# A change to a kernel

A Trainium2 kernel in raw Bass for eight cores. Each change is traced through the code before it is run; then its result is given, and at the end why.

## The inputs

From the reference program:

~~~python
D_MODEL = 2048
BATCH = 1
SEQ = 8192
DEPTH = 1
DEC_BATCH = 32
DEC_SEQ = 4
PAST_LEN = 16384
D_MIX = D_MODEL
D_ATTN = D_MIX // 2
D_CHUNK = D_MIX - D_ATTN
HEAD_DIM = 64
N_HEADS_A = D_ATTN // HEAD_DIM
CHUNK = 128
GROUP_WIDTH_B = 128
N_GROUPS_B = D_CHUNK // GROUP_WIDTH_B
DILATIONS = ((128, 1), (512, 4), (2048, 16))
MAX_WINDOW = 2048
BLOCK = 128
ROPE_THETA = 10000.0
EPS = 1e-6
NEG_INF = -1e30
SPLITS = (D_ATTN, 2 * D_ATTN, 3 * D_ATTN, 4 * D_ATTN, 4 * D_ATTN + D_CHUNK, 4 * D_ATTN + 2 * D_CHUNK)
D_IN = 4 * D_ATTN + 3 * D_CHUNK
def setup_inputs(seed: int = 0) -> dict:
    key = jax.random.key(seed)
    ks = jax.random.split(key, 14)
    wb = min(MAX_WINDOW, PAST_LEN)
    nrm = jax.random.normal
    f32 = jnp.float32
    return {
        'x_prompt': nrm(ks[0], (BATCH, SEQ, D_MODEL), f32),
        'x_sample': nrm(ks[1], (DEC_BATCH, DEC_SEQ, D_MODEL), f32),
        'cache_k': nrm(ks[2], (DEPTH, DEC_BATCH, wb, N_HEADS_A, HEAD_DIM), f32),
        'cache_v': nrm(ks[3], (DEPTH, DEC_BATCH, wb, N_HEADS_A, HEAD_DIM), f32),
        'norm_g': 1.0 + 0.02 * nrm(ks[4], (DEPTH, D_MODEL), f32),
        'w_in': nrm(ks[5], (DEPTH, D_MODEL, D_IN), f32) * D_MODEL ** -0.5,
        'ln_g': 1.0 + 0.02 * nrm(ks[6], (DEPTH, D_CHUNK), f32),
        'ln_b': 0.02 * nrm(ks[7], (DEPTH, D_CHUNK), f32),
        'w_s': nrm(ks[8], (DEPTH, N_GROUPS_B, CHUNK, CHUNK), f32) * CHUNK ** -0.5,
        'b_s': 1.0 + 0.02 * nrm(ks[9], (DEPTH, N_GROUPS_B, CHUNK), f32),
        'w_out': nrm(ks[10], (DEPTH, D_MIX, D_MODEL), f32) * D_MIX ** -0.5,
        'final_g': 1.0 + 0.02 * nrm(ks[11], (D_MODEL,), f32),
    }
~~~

• _Your instructions_
Output each record above exactly, omitting nothing.

• _Exercise solution_
# A change to a kernel

A Trainium2 kernel in raw Bass for eight cores. Each change is traced through the code before it is run; then its result is given, and at the end why.

## The inputs

From the reference program:

~~~python
D_MODEL = 2048
BATCH = 1
SEQ = 8192
DEPTH = 1
DEC_BATCH = 32
DEC_SEQ = 4
PAST_LEN = 16384
D_MIX = D_MODEL
D_ATTN = D_MIX // 2
D_CHUNK = D_MIX - D_ATTN
HEAD_DIM = 64
N_HEADS_A = D_ATTN // HEAD_DIM
CHUNK = 128
GROUP_WIDTH_B = 128
N_GROUPS_B = D_CHUNK // GROUP_WIDTH_B
DILATIONS = ((128, 1), (512, 4), (2048, 16))
MAX_WINDOW = 2048
BLOCK = 128
ROPE_THETA = 10000.0
EPS = 1e-6
NEG_INF = -1e30
SPLITS = (D_ATTN, 2 * D_ATTN, 3 * D_ATTN, 4 * D_ATTN, 4 * D_ATTN + D_CHUNK, 4 * D_ATTN + 2 * D_CHUNK)
D_IN = 4 * D_ATTN + 3 * D_CHUNK
def setup_inputs(seed: int = 0) -> dict:
    key = jax.random.key(seed)
    ks = jax.random.split(key, 14)
    wb = min(MAX_WINDOW, PAST_LEN)
    nrm = jax.random.normal
    f32 = jnp.float32
    return {
        'x_prompt': nrm(ks[0], (BATCH, SEQ, D_MODEL), f32),
        'x_sample': nrm(ks[1], (DEC_BATCH, DEC_SEQ, D_MODEL), f32),
        'cache_k': nrm(ks[2], (DEPTH, DEC_BATCH, wb, N_HEADS_A, HEAD_DIM), f32),
        'cache_v': nrm(ks[3], (DEPTH, DEC_BATCH, wb, N_HEADS_A, HEAD_DIM), f32),
        'norm_g': 1.0 + 0.02 * nrm(ks[4], (DEPTH, D_MODEL), f32),
        'w_in': nrm(ks[5], (DEPTH, D_MODEL, D_IN), f32) * D_MODEL ** -0.5,
        'ln_g': 1.0 + 0.02 * nrm(ks[6], (DEPTH, D_CHUNK), f32),
        'ln_b': 0.02 * nrm(ks[7], (DEPTH, D_CHUNK), f32),
        'w_s': nrm(ks[8], (DEPTH, N_GROUPS_B, CHUNK, CHUNK), f32) * CHUNK ** -0.5,
        'b_s': 1.0 + 0.02 * nrm(ks[9], (DEPTH, N_GROUPS_B, CHUNK), f32),
        'w_out': nrm(ks[10], (DEPTH, D_MIX, D_MODEL), f32) * D_MIX ** -0.5,
        'final_g': 1.0 + 0.02 * nrm(ks[11], (D_MODEL,), f32),
    }
~~~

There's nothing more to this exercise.